====== Data shown ======
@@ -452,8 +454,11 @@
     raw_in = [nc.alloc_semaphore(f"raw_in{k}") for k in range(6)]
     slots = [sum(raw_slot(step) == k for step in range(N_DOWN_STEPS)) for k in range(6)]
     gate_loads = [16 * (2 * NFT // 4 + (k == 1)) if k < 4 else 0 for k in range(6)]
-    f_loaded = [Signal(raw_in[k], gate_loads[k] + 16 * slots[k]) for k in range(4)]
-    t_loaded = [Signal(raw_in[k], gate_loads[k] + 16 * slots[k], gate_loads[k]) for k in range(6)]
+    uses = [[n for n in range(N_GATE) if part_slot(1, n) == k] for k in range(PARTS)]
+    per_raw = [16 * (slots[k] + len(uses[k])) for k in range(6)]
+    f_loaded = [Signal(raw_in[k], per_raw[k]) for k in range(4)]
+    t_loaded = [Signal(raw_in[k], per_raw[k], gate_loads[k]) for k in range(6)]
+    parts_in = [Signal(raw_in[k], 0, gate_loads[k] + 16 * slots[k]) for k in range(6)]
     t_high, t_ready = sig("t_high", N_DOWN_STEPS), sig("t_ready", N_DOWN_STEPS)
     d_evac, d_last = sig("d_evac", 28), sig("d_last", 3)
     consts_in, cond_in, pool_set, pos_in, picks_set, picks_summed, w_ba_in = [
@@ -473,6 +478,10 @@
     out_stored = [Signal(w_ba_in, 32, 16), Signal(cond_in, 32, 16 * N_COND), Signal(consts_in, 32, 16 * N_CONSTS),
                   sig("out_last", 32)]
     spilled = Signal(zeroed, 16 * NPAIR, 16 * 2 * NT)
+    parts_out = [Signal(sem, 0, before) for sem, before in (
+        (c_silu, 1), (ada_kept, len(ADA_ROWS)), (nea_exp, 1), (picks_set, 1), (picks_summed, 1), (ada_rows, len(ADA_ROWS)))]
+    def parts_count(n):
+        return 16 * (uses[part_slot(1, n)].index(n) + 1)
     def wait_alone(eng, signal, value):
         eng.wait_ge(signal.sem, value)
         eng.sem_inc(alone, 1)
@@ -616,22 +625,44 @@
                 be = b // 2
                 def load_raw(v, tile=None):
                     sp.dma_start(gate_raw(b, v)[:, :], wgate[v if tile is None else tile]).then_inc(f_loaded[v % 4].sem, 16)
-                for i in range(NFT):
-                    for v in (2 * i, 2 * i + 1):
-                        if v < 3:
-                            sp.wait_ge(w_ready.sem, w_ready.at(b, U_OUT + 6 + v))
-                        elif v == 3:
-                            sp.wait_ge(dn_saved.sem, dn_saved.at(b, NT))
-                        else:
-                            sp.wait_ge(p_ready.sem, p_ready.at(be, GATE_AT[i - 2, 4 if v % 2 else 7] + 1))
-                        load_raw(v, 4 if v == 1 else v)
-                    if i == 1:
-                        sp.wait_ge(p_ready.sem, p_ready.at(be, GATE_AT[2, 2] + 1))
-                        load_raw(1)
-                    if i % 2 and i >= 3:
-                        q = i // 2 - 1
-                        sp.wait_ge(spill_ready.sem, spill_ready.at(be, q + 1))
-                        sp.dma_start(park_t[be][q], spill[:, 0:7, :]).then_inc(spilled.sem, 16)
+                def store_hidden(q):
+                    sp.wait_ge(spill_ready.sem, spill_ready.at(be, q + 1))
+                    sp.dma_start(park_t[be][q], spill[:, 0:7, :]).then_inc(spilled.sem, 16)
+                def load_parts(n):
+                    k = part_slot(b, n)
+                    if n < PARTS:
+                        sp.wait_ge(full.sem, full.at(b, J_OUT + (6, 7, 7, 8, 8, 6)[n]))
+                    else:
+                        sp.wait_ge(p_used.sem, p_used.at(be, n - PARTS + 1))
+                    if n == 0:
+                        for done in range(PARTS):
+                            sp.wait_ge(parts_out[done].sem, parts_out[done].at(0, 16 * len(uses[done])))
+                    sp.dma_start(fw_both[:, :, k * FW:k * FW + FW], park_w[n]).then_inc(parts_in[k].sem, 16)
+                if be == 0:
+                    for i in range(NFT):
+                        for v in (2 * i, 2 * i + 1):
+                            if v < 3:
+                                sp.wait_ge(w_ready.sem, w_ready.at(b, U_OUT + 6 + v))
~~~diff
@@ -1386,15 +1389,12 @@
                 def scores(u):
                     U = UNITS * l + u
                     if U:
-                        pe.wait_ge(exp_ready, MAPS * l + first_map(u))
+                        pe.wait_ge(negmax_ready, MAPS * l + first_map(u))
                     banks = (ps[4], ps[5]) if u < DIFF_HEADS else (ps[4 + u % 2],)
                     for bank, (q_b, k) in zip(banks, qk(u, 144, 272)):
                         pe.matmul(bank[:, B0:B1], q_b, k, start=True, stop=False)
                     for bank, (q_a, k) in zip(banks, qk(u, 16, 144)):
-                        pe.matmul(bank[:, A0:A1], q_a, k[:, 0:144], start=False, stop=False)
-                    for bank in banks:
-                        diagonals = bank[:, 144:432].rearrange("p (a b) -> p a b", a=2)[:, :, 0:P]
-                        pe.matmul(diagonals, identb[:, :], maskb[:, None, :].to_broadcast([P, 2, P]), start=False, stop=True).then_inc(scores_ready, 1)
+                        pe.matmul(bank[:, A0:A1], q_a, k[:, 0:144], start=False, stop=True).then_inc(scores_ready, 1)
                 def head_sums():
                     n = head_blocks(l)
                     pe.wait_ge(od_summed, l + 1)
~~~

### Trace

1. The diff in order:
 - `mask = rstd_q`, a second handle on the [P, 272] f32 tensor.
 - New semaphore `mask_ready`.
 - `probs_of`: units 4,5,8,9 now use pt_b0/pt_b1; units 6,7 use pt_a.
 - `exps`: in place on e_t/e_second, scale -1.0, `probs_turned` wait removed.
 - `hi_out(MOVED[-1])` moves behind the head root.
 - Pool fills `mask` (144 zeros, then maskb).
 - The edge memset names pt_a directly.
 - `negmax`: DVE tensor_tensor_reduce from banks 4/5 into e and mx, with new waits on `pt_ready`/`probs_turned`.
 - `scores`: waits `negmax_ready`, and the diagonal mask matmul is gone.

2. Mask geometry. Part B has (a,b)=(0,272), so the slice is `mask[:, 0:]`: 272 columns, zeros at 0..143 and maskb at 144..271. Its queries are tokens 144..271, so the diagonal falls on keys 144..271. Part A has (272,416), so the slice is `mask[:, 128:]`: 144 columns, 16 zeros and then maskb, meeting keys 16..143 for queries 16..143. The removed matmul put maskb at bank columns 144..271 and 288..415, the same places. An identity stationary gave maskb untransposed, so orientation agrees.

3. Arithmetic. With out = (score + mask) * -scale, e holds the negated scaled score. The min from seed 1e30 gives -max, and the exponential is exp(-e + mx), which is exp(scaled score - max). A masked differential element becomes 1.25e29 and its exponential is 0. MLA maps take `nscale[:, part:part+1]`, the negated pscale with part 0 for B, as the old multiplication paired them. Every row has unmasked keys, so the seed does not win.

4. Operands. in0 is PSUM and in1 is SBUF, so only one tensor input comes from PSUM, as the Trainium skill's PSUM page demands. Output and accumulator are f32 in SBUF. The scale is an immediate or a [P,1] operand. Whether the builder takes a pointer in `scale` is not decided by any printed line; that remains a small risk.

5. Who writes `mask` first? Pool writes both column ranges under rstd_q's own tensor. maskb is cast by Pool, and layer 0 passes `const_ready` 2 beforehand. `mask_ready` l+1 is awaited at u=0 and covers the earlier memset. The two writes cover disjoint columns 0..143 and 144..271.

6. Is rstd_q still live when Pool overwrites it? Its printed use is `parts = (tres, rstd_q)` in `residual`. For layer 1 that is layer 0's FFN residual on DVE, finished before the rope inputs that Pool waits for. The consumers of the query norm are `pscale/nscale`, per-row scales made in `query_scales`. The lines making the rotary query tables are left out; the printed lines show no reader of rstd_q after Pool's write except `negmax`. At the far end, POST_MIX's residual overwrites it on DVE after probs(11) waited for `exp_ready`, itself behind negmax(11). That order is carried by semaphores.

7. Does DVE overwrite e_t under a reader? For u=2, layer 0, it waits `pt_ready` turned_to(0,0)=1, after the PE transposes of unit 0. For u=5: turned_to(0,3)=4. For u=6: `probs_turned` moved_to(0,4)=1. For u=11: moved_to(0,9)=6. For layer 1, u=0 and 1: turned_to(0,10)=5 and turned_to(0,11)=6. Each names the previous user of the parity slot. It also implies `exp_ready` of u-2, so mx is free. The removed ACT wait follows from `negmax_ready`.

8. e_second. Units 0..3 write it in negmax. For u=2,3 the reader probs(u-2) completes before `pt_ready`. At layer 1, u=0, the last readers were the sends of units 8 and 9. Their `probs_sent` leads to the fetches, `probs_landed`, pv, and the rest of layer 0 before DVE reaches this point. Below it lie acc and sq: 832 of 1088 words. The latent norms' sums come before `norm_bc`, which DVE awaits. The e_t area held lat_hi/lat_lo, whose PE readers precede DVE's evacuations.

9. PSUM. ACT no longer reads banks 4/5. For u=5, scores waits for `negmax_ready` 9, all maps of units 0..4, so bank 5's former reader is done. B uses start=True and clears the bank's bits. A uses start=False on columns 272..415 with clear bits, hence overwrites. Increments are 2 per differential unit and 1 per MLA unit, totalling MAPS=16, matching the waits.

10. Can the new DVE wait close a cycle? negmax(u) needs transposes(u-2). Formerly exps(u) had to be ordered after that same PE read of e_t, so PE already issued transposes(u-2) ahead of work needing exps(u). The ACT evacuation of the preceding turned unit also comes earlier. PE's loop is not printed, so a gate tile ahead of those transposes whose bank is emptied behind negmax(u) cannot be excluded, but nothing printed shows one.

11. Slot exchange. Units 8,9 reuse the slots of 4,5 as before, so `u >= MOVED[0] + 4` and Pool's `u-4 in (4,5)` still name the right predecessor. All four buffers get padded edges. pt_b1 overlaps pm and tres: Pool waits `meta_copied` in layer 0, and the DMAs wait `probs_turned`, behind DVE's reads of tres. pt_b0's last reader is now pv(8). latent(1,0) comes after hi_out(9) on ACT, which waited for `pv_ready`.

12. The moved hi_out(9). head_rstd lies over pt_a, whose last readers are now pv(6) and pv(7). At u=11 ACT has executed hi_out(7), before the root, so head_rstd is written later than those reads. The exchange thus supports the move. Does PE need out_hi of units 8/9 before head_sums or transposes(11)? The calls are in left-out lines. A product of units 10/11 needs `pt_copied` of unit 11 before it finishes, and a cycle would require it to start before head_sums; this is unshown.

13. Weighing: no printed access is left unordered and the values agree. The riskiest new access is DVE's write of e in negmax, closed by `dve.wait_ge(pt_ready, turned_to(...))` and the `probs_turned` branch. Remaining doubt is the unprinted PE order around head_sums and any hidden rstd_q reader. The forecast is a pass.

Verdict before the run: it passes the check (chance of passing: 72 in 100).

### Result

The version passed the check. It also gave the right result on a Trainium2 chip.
======
Look through the entries above and find each line where the word "check" occurs; copy those lines.

Verdict before the run: it passes the check (chance of passing: 72 in 100).
The version passed the check. It also gave the right result on a Trainium2 chip.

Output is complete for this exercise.